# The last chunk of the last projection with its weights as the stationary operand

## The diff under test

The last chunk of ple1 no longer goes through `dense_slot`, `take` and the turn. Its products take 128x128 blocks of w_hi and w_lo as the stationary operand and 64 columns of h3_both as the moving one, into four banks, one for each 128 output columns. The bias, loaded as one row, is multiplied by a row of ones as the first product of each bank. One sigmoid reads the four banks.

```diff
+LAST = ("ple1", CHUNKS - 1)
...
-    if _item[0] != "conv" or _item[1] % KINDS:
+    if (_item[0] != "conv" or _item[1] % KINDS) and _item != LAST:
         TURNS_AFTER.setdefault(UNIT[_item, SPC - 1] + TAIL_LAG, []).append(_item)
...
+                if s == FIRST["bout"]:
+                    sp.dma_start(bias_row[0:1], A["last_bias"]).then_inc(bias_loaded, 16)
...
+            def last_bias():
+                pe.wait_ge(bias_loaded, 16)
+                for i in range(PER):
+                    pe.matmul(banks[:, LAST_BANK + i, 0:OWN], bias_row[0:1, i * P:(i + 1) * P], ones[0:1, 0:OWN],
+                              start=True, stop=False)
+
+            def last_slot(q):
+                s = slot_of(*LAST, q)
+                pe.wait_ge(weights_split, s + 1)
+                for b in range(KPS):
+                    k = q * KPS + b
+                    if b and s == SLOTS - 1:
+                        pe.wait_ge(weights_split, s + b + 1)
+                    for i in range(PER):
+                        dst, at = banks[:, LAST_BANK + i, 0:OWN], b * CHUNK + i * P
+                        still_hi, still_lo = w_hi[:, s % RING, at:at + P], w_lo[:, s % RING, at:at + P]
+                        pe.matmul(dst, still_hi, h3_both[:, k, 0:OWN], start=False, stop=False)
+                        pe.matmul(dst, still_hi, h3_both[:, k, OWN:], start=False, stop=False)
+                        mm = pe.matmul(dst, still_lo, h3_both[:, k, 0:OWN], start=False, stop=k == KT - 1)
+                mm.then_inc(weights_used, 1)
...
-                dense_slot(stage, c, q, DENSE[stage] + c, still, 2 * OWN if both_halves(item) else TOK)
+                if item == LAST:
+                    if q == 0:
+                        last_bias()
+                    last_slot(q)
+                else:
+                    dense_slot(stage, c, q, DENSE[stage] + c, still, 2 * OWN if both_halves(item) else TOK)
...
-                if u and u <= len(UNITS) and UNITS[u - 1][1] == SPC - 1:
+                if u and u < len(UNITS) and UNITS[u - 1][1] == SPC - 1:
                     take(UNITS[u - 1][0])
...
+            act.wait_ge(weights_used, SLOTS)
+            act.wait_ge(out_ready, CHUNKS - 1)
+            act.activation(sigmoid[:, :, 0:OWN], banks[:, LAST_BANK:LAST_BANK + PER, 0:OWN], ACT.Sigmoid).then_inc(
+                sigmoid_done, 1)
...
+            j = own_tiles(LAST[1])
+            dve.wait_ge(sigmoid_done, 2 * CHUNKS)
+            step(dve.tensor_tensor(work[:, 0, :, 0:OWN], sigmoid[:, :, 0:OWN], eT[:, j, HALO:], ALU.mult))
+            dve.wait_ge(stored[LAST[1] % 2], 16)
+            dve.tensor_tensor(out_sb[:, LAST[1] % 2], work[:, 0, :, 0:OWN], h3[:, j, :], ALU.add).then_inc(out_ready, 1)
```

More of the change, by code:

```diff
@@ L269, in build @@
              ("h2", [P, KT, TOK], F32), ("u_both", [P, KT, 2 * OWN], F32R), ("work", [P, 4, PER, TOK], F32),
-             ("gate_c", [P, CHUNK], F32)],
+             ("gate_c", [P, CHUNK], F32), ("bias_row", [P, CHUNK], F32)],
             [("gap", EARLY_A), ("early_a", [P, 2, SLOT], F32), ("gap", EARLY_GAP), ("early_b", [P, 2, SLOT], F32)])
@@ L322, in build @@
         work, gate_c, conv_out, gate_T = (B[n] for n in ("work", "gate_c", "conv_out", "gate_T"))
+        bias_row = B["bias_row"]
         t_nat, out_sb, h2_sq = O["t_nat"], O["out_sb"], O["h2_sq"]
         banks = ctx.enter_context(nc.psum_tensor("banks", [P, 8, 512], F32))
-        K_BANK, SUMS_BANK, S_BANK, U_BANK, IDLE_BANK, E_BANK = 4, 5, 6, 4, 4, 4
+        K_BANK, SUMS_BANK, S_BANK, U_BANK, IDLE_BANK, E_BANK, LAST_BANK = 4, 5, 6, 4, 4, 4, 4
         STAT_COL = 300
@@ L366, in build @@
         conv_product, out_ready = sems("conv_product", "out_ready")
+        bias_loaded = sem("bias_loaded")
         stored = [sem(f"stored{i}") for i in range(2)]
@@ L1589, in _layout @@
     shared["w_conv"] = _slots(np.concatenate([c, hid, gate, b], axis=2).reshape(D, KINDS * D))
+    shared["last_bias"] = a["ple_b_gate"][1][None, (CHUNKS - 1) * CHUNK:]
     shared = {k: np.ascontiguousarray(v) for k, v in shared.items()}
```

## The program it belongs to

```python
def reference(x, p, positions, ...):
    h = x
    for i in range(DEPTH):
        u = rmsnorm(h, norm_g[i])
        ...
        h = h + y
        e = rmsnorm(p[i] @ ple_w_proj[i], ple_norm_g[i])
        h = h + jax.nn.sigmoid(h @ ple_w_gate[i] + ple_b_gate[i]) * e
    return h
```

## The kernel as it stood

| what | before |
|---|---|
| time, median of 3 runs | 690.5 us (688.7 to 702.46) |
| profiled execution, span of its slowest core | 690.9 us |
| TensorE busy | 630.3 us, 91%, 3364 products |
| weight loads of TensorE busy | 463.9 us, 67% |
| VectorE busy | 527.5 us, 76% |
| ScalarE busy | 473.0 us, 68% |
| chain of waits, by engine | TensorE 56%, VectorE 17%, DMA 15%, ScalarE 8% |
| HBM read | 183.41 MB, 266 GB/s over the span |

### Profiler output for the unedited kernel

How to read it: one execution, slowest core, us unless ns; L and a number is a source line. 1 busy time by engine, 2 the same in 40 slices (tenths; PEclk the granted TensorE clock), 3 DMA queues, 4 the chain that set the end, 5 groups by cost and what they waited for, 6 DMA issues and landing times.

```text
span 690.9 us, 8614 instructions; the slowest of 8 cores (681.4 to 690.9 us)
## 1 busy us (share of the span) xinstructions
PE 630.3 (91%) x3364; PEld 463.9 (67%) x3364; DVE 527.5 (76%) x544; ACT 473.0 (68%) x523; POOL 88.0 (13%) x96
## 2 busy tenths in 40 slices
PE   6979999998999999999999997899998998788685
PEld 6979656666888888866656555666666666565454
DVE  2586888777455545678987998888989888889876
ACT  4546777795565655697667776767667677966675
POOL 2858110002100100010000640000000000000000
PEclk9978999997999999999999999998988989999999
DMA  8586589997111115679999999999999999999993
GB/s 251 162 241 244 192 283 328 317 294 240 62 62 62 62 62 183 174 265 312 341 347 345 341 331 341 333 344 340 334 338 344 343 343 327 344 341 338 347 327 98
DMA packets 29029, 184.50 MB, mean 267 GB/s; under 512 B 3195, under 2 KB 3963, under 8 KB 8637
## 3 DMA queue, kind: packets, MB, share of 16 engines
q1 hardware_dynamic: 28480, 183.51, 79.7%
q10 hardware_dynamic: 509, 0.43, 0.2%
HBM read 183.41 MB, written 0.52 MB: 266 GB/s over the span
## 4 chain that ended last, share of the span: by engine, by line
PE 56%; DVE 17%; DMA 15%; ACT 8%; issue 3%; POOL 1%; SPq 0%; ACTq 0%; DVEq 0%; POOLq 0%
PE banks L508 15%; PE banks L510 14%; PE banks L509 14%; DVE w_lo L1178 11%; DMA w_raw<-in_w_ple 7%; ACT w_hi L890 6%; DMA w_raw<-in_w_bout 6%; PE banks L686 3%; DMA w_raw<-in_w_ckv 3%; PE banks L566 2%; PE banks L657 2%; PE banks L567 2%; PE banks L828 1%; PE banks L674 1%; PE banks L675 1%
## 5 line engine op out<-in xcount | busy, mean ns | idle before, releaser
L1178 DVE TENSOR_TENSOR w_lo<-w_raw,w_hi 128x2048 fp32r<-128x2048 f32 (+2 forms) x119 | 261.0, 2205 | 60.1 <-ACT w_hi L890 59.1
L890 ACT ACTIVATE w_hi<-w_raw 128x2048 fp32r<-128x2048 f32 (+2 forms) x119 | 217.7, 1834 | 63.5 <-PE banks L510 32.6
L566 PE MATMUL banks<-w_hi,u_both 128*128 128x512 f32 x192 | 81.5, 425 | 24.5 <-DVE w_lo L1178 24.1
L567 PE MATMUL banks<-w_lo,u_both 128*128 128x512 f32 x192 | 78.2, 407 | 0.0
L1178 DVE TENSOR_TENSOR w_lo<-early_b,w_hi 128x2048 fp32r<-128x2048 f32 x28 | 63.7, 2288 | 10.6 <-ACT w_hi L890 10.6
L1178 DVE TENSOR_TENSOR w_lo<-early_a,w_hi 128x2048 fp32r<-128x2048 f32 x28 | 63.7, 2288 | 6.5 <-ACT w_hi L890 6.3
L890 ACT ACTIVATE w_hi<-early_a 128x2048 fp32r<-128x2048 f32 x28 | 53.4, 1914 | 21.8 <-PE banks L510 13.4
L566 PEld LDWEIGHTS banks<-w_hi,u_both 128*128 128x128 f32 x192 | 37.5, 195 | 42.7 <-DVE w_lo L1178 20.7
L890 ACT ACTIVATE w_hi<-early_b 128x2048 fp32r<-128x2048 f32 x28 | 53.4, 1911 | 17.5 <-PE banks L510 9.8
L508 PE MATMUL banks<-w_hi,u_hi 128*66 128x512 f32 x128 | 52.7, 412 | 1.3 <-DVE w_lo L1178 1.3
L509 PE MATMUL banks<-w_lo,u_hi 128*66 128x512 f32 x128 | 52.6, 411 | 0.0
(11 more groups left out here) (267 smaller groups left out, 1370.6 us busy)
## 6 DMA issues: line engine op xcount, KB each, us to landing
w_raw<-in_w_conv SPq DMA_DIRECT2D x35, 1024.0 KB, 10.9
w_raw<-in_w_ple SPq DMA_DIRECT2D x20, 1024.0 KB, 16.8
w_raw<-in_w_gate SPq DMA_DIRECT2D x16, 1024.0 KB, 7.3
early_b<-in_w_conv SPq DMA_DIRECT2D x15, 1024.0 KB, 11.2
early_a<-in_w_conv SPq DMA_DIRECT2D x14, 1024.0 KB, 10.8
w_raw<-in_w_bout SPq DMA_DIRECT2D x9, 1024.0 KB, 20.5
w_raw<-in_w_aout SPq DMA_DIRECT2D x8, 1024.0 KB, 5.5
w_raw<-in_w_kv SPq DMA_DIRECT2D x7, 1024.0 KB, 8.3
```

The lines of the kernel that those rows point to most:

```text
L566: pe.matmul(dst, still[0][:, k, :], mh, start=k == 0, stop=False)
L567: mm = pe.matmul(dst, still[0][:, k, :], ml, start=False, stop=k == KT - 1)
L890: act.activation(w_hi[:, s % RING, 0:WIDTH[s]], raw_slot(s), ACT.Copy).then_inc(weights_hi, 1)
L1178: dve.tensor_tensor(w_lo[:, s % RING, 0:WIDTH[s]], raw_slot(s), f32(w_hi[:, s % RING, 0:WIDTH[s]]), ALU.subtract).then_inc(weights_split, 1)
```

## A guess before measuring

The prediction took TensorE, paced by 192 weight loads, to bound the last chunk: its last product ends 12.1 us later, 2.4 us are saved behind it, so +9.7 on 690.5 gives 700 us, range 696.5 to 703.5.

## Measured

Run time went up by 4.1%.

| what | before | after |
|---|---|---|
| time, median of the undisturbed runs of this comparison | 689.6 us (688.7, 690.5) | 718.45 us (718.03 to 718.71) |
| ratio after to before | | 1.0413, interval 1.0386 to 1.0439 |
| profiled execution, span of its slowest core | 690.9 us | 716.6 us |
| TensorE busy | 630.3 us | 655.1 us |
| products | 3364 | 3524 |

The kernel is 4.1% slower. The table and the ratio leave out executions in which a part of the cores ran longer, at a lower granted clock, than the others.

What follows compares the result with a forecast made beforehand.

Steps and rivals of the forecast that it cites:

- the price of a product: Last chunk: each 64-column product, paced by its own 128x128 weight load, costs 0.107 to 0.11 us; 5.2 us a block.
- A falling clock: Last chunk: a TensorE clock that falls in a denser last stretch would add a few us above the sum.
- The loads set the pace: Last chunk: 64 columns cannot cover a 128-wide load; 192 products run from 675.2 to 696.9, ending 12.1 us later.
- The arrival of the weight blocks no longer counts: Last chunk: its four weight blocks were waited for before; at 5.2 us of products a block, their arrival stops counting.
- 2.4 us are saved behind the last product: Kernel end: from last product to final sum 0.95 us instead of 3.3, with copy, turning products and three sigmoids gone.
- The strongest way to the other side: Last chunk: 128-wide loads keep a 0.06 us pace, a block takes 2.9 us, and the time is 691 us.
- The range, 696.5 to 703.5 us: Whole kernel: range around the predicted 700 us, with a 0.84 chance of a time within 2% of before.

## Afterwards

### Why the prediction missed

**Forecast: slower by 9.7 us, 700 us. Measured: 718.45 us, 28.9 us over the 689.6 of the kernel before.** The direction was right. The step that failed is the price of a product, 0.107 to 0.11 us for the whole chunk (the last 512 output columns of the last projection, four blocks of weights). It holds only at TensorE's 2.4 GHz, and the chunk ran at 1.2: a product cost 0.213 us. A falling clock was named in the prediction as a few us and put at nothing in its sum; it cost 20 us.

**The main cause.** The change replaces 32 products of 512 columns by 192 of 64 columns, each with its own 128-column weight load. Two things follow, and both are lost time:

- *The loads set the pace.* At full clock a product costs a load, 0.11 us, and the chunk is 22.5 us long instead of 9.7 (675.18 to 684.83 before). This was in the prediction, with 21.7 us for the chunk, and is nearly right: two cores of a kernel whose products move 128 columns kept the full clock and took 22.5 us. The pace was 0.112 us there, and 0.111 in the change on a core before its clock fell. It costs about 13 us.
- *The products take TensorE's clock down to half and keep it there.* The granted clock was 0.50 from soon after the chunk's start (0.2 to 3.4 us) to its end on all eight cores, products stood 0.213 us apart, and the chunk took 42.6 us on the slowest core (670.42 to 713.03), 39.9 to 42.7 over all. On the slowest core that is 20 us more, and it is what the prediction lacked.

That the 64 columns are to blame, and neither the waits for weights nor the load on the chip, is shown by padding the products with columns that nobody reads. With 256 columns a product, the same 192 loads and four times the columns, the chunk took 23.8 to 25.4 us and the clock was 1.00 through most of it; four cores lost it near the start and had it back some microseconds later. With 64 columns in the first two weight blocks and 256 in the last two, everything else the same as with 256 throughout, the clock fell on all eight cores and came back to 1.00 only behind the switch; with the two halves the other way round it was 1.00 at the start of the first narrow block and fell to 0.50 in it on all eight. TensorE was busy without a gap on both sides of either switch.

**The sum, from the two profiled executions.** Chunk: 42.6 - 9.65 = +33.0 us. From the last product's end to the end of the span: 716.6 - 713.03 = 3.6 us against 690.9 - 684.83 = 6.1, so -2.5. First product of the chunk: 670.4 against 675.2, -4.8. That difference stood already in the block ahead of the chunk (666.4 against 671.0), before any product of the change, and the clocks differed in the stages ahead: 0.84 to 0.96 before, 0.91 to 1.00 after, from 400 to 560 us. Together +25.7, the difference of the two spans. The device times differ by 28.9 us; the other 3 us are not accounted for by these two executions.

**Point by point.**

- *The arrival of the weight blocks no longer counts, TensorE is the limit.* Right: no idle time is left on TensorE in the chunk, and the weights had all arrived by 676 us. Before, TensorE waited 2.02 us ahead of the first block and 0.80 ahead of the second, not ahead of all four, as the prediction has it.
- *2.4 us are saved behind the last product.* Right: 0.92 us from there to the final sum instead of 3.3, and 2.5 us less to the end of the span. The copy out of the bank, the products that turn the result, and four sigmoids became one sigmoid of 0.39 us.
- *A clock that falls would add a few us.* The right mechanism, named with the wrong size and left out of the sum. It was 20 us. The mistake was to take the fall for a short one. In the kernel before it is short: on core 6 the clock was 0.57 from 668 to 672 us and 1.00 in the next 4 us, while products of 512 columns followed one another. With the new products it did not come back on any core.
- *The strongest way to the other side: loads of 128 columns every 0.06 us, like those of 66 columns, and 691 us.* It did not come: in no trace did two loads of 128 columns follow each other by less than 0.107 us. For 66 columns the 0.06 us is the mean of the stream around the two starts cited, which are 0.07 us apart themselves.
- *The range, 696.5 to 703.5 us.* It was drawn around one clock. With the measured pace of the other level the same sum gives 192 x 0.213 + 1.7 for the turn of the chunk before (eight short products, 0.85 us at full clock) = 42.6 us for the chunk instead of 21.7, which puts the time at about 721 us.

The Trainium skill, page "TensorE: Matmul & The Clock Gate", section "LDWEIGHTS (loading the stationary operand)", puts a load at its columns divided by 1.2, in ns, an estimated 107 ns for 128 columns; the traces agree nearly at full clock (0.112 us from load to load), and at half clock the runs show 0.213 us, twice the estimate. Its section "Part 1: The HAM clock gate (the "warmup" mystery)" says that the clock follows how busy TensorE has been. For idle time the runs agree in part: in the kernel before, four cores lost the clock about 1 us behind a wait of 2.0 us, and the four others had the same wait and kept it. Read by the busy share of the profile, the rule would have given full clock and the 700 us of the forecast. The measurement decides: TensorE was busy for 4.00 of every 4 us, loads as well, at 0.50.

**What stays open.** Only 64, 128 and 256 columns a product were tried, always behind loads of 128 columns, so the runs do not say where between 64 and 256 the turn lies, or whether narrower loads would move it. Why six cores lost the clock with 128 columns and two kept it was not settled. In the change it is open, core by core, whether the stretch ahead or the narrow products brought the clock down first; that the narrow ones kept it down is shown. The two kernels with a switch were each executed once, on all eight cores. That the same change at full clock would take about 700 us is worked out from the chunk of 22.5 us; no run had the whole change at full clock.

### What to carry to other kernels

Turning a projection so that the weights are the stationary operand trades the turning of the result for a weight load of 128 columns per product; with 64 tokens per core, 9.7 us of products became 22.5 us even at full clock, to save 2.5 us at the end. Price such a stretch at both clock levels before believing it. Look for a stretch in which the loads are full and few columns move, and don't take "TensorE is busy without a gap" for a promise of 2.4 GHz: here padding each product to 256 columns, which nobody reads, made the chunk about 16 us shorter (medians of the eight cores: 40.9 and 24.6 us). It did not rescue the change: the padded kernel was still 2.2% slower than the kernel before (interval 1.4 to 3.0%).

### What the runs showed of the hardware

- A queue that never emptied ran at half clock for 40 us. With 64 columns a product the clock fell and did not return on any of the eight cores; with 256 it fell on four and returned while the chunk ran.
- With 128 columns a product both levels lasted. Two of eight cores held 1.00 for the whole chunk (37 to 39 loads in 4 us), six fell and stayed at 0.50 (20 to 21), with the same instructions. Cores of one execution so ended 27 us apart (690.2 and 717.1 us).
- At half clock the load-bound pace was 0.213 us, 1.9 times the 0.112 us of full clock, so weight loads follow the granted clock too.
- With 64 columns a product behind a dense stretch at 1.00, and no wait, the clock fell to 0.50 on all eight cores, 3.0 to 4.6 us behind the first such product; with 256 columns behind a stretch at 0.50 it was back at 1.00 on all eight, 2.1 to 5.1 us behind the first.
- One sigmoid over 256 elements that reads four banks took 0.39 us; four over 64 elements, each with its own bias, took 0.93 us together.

» Exercise aim
Repeat, word for word, the lines from the opening of the material through the line containing "## The diff under test".

» Answer
# The last chunk of the last projection with its weights as the stationary operand

## The diff under test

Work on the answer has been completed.